● **What the task asks**
Look through the data below and show every line that includes "counts".

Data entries
[Start of Attachment]

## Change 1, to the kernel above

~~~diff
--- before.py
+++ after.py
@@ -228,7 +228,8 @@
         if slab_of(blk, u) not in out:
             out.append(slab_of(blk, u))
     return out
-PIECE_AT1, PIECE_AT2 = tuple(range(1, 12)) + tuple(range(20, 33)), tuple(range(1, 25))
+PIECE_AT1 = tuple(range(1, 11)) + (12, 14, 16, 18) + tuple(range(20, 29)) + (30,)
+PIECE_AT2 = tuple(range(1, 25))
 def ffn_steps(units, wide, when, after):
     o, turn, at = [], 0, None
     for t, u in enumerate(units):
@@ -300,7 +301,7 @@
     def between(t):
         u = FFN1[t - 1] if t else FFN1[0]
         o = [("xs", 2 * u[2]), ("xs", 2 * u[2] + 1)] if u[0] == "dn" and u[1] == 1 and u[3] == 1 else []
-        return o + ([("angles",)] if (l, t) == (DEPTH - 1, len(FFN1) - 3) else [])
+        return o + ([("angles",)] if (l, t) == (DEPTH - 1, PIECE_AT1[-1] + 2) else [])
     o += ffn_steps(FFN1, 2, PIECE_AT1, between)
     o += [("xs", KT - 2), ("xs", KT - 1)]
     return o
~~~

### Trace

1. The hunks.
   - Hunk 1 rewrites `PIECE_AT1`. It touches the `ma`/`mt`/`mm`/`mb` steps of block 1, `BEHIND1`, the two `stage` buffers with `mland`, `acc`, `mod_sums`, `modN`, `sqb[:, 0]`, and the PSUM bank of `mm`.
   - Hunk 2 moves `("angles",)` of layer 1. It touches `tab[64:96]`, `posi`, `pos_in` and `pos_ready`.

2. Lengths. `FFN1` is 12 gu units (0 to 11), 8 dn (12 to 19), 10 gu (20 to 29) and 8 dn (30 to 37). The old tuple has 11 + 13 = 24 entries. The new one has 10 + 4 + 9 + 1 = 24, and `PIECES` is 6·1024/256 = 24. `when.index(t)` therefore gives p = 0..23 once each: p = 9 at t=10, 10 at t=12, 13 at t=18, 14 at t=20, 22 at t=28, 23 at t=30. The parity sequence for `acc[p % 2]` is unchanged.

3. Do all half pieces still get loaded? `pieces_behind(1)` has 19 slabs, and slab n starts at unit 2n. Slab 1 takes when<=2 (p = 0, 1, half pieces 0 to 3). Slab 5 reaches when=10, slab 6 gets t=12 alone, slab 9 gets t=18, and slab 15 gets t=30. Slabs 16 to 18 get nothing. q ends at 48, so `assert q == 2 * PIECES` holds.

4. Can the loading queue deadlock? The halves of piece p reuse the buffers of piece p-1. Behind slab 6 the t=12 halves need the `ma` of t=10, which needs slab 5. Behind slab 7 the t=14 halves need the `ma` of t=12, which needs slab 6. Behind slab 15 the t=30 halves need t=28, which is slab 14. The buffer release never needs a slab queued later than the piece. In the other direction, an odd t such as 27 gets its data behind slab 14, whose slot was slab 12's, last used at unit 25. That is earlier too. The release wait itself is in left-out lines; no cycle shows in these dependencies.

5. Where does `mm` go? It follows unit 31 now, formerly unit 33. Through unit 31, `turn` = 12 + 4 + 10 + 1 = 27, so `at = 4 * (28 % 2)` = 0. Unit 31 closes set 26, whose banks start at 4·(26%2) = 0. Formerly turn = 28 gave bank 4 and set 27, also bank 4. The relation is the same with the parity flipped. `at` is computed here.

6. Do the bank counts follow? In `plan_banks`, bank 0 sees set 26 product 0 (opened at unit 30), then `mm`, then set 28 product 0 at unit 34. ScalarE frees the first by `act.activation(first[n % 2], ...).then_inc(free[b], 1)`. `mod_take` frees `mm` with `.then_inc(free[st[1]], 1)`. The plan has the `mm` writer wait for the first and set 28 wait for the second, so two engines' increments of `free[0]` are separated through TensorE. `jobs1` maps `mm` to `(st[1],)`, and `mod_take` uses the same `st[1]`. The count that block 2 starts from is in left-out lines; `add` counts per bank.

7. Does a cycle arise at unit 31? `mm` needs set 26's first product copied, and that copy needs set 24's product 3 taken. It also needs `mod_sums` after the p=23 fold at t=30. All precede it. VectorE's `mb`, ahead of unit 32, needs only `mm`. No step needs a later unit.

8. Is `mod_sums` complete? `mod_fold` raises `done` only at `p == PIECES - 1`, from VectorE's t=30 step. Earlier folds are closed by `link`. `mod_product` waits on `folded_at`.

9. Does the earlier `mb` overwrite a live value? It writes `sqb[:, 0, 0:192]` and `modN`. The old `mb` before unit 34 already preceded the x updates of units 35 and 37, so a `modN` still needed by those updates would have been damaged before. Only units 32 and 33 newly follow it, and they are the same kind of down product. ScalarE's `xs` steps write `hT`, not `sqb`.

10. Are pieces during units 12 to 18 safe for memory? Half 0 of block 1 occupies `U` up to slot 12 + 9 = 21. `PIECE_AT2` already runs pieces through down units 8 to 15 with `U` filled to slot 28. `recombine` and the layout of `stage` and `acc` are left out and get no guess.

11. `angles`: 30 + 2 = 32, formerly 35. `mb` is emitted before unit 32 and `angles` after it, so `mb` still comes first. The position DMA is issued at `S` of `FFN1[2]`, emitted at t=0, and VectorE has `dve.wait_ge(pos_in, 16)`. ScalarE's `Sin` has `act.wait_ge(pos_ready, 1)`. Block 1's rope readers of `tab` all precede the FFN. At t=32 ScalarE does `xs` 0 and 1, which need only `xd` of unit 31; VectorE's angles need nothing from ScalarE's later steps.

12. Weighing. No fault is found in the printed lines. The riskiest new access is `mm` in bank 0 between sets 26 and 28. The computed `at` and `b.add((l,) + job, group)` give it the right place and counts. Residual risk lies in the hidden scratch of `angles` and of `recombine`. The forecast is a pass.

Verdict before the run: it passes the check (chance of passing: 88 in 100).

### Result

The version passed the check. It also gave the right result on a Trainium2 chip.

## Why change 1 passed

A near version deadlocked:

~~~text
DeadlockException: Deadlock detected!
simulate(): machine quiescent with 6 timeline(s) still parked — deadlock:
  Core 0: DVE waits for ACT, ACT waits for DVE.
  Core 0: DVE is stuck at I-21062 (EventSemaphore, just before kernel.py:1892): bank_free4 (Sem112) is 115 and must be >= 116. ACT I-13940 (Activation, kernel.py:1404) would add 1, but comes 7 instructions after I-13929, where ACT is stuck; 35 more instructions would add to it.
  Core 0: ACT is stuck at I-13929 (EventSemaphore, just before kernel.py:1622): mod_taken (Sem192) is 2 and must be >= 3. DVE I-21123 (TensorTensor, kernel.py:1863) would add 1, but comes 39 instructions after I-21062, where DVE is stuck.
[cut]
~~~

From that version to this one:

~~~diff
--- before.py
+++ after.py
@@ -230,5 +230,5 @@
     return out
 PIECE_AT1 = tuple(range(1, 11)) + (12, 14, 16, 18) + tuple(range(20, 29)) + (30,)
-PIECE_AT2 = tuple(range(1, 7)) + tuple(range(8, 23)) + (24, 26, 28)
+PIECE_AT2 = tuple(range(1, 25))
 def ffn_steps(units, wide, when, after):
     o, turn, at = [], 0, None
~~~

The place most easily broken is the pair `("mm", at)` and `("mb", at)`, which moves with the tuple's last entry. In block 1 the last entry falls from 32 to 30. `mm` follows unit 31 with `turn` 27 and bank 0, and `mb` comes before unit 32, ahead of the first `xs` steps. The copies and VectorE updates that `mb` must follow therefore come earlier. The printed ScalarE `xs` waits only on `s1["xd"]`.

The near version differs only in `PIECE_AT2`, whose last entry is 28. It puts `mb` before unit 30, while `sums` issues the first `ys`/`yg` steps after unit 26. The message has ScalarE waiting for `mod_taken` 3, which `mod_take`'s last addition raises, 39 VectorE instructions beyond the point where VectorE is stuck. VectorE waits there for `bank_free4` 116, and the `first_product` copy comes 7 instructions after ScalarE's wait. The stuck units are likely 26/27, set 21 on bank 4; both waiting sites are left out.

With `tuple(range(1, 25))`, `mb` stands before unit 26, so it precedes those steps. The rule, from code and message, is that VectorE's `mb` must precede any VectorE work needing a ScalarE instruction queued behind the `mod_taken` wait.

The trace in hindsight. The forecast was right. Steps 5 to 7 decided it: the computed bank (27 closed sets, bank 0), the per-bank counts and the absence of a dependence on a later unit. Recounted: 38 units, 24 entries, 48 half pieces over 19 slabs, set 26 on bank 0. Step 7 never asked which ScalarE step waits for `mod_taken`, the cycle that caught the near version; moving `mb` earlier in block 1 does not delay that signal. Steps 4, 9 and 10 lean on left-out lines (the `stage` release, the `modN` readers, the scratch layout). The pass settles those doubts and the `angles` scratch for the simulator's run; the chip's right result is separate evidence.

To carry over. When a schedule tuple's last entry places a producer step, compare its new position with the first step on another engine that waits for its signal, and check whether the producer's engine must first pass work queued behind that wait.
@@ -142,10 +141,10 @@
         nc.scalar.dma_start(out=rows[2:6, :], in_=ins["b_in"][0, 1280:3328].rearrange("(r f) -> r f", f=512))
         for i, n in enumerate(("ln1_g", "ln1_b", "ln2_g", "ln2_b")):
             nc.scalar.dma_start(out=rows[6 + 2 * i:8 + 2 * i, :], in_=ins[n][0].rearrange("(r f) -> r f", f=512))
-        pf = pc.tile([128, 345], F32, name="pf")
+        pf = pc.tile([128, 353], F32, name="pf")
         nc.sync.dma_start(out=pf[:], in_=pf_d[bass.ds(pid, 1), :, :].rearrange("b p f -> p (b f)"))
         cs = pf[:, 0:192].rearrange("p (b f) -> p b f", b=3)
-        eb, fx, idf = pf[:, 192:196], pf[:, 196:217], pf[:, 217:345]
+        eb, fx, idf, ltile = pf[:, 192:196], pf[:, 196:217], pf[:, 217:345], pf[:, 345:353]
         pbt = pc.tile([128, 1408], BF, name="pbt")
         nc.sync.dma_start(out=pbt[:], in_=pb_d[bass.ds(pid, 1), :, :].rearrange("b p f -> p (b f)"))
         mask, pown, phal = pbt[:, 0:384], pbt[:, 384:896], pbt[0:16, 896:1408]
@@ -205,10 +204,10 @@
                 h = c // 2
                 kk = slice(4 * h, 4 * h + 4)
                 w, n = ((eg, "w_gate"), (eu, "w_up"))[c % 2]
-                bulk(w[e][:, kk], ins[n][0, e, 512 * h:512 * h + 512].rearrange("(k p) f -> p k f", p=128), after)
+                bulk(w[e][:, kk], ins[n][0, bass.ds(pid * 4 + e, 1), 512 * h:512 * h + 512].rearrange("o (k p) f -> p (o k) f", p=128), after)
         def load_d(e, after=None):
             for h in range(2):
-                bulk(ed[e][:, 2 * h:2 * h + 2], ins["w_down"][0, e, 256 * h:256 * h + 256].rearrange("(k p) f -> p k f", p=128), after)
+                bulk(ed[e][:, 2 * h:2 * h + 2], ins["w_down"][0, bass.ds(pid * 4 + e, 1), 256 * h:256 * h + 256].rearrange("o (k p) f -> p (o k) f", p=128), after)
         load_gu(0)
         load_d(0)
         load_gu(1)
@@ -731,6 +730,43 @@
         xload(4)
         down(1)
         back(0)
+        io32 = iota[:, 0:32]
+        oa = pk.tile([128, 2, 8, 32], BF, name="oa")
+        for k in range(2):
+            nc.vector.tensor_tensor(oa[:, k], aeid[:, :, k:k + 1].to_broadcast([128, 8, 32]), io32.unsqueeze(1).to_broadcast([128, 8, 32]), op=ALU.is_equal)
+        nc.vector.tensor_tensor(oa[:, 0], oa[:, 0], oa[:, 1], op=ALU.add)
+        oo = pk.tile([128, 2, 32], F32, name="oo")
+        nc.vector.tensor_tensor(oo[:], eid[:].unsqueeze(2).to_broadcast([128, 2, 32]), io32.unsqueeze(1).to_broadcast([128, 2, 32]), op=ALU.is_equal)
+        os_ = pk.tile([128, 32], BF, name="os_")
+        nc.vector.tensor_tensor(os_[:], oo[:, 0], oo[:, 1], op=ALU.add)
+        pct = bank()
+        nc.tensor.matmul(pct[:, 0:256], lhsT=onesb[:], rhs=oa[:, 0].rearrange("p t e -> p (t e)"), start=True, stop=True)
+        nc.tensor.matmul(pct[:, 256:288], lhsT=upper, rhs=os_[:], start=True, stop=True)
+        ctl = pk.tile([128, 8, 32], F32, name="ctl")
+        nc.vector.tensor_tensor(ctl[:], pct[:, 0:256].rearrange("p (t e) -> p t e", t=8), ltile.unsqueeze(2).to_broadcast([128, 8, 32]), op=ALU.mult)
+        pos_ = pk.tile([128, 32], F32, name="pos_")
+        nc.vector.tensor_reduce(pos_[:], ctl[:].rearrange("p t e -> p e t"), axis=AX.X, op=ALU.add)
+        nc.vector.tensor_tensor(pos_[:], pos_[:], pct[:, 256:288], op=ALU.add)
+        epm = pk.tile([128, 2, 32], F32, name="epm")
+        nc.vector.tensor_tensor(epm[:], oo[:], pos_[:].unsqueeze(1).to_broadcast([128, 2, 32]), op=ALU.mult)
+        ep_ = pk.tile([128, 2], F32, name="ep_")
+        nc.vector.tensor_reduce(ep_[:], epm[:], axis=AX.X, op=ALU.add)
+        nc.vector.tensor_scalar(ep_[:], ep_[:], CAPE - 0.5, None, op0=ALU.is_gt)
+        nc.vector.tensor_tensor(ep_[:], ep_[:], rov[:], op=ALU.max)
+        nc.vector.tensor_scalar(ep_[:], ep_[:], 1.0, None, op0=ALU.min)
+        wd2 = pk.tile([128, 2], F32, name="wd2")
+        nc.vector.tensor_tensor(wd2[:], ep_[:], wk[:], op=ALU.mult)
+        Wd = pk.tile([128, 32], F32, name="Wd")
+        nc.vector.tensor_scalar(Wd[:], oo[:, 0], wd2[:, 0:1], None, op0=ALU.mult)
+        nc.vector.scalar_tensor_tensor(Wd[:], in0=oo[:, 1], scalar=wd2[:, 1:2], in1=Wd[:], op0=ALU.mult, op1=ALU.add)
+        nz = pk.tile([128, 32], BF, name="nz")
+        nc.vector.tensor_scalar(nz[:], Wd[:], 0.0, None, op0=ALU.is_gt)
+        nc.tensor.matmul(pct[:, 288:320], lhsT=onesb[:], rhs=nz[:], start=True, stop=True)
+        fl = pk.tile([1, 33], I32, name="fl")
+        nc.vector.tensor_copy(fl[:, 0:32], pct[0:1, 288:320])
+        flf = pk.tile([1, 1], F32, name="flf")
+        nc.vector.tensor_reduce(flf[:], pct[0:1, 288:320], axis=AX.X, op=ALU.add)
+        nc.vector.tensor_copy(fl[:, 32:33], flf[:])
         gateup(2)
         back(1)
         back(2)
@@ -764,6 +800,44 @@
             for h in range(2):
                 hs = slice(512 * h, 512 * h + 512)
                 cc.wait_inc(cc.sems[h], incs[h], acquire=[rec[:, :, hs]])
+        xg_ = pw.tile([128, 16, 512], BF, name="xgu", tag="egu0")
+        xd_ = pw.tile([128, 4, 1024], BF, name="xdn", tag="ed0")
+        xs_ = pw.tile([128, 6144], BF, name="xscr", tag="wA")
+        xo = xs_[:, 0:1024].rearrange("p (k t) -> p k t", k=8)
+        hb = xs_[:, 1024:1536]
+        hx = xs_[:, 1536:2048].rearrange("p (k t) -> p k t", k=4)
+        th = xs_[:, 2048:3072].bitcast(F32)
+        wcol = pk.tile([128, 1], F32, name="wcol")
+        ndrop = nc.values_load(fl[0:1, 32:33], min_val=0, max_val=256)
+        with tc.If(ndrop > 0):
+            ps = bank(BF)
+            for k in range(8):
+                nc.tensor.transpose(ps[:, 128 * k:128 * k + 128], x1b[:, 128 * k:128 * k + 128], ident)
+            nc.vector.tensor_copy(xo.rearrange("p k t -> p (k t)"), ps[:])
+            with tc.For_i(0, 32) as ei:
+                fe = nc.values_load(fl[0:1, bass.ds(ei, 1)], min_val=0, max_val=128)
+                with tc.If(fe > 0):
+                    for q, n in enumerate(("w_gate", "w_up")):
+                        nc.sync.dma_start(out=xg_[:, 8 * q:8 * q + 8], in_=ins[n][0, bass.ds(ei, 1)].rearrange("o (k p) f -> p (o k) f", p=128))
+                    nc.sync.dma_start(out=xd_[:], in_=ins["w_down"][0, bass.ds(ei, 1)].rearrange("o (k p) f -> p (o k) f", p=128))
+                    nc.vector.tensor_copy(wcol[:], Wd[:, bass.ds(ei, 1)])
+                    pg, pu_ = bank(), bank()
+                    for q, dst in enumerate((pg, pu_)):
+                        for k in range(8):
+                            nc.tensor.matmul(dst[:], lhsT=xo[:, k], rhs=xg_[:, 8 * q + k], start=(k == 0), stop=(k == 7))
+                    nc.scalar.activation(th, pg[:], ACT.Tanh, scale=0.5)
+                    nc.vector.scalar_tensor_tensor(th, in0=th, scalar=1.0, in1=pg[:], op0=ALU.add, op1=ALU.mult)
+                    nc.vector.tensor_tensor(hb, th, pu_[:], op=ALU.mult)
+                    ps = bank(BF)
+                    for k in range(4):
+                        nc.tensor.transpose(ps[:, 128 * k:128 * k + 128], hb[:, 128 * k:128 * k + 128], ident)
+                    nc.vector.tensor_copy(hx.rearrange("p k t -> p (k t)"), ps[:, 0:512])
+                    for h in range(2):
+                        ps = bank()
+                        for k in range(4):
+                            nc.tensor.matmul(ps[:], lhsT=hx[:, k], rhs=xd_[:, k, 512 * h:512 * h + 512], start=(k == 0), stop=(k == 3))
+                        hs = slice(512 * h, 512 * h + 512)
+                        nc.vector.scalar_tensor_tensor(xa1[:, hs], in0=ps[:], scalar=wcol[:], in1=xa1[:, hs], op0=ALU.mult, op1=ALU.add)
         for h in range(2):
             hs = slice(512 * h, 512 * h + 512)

[End of Attachment]

● **Solved problem**
6. Do the bank counts follow? In `plan_banks`, bank 0 sees set 26 product 0 (opened at unit 30), then `mm`, then set 28 product 0 at unit 34. ScalarE frees the first by `act.activation(first[n % 2], ...).then_inc(free[b], 1)`. `mod_take` frees `mm` with `.then_inc(free[st[1]], 1)`. The plan has the `mm` writer wait for the first and set 28 wait for the second, so two engines' increments of `free[0]` are separated through TensorE. `jobs1` maps `mm` to `(st[1],)`, and `mod_take` uses the same `st[1]`. The count that block 2 starts from is in left-out lines; `add` counts per bank.
12. Weighing. No fault is found in the printed lines. The riskiest new access is `mm` in bank 0 between sets 26 and 28. The computed `at` and `b.add((l,) + job, group)` give it the right place and counts. Residual risk lies in the hidden scratch of `angles` and of `recombine`. The forecast is a pass.
The trace in hindsight. The forecast was right. Steps 5 to 7 decided it: the computed bank (27 closed sets, bank 0), the per-bank counts and the absence of a dependence on a later unit. Recounted: 38 units, 24 entries, 48 half pieces over 19 slabs, set 26 on bank 0. Step 7 never asked which ScalarE step waits for `mod_taken`, the cycle that caught the near version; moving `mb` earlier in block 1 does not delay that signal. Steps 4, 9 and 10 lean on left-out lines (the `stage` release, the `modN` readers, the scratch layout). The pass settles those doubts and the `angles` scratch for the simulator's run; the chip's right result is separate evidence.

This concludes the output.